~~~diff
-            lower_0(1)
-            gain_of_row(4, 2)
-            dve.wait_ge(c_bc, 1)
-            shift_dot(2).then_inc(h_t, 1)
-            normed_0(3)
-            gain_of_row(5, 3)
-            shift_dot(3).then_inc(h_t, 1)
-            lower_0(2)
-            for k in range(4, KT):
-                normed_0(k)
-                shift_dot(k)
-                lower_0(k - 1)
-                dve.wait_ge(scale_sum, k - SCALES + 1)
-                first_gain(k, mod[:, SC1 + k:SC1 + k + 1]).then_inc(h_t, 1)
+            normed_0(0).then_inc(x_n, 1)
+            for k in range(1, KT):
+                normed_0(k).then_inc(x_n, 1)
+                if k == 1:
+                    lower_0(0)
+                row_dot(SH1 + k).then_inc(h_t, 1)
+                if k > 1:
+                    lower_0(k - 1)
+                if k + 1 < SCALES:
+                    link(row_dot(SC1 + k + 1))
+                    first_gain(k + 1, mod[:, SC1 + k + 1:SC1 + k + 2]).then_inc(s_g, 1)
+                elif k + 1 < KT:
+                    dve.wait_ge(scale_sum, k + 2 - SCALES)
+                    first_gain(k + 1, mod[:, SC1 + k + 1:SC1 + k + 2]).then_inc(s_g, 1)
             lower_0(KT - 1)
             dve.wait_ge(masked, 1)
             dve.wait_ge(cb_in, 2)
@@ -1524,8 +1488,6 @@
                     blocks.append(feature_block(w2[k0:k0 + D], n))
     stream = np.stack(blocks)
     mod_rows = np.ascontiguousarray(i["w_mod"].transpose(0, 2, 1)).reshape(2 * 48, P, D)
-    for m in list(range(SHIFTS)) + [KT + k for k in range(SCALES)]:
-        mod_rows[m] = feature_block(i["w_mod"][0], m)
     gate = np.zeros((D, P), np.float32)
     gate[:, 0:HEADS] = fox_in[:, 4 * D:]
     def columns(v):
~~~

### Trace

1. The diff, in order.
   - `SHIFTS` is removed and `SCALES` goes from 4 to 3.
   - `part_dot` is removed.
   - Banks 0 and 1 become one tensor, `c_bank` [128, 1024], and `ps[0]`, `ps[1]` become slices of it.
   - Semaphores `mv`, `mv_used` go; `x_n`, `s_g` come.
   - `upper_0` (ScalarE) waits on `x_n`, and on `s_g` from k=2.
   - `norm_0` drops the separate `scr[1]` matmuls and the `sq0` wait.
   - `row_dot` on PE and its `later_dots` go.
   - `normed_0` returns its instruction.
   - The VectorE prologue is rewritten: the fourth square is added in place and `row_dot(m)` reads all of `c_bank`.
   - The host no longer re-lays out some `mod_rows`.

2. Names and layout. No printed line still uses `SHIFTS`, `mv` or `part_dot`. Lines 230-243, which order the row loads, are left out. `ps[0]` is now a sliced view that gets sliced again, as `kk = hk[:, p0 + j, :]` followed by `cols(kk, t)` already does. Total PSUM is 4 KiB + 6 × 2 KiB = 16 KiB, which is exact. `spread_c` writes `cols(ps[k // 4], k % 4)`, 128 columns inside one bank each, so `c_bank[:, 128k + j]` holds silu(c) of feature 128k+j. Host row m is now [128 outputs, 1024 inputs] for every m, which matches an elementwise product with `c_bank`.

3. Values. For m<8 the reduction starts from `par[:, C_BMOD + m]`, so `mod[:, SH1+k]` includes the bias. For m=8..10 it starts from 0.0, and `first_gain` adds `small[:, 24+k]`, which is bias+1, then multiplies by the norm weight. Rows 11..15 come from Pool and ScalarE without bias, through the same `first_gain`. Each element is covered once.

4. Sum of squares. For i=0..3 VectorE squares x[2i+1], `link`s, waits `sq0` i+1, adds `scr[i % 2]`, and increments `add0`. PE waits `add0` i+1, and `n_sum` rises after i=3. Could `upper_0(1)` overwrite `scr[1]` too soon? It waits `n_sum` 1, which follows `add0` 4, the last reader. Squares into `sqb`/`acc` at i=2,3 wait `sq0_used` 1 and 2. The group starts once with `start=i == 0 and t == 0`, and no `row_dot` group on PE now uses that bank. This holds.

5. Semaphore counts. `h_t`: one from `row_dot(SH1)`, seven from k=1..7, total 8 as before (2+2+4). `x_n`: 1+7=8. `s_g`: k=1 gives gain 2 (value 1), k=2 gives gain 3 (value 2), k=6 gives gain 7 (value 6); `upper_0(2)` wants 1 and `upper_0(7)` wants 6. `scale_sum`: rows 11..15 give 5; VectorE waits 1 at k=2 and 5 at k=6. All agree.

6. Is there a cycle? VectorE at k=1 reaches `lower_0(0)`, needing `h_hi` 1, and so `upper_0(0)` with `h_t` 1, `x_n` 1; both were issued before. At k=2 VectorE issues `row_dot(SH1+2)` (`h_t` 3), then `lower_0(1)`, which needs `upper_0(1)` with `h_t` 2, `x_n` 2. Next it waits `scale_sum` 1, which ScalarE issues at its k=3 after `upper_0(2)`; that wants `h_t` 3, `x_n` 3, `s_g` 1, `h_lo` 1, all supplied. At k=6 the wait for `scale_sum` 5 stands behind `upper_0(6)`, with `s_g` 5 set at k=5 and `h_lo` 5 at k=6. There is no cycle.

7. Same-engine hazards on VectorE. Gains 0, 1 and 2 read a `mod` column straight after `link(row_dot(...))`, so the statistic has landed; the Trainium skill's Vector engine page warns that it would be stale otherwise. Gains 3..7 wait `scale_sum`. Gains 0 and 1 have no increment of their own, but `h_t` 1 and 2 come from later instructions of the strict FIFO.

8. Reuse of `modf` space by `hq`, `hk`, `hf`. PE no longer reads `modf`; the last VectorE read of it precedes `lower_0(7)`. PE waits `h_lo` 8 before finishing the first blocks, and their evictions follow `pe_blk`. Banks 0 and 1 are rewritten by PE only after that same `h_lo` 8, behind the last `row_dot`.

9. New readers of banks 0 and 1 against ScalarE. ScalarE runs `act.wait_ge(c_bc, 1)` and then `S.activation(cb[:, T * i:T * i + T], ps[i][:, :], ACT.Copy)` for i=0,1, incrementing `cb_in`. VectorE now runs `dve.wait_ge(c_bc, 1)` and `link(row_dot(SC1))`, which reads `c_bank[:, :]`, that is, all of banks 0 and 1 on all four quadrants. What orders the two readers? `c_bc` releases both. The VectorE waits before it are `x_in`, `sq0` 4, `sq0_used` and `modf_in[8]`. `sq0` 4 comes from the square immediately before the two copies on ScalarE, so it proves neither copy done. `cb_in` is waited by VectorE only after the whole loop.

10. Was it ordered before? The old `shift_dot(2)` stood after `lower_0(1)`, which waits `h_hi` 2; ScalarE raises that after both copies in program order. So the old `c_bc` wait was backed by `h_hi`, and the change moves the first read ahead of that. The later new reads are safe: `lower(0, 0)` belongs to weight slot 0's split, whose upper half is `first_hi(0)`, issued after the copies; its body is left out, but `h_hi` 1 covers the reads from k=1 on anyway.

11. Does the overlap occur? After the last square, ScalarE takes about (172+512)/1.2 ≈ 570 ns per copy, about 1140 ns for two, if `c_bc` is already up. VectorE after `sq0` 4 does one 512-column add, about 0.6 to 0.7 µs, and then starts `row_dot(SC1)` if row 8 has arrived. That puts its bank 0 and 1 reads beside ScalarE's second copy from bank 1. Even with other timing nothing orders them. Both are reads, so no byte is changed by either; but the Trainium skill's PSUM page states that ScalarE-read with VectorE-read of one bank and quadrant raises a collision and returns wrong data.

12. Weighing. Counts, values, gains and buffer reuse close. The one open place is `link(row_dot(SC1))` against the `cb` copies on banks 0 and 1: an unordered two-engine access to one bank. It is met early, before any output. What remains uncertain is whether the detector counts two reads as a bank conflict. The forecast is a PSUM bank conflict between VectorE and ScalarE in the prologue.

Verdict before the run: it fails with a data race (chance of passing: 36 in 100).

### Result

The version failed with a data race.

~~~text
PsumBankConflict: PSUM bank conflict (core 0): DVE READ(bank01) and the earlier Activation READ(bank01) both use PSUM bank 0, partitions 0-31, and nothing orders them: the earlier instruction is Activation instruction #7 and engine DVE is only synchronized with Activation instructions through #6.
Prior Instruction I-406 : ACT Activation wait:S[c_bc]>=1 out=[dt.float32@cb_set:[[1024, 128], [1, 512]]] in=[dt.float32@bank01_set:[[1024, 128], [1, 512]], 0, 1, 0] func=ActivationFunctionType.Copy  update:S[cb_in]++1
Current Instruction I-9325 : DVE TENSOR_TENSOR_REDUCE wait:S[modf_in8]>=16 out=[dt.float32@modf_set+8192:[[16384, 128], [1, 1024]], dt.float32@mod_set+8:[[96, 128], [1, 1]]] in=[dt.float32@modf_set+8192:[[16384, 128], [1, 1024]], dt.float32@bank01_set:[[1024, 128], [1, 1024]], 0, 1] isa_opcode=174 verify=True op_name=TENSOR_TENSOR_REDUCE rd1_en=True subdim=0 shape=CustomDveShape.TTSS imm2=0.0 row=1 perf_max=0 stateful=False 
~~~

--- --- ---

All lines holding the word "conflict" must be found in the listing and copied.

12. Weighing. Counts, values, gains and buffer reuse close. The one open place is `link(row_dot(SC1))` against the `cb` copies on banks 0 and 1: an unordered two-engine access to one bank. It is met early, before any output. What remains uncertain is whether the detector counts two reads as a bank conflict. The forecast is a PSUM bank conflict between VectorE and ScalarE in the prologue.
PsumBankConflict: PSUM bank conflict (core 0): DVE READ(bank01) and the earlier Activation READ(bank01) both use PSUM bank 0, partitions 0-31, and nothing orders them: the earlier instruction is Activation instruction #7 and engine DVE is only synchronized with Activation instructions through #6.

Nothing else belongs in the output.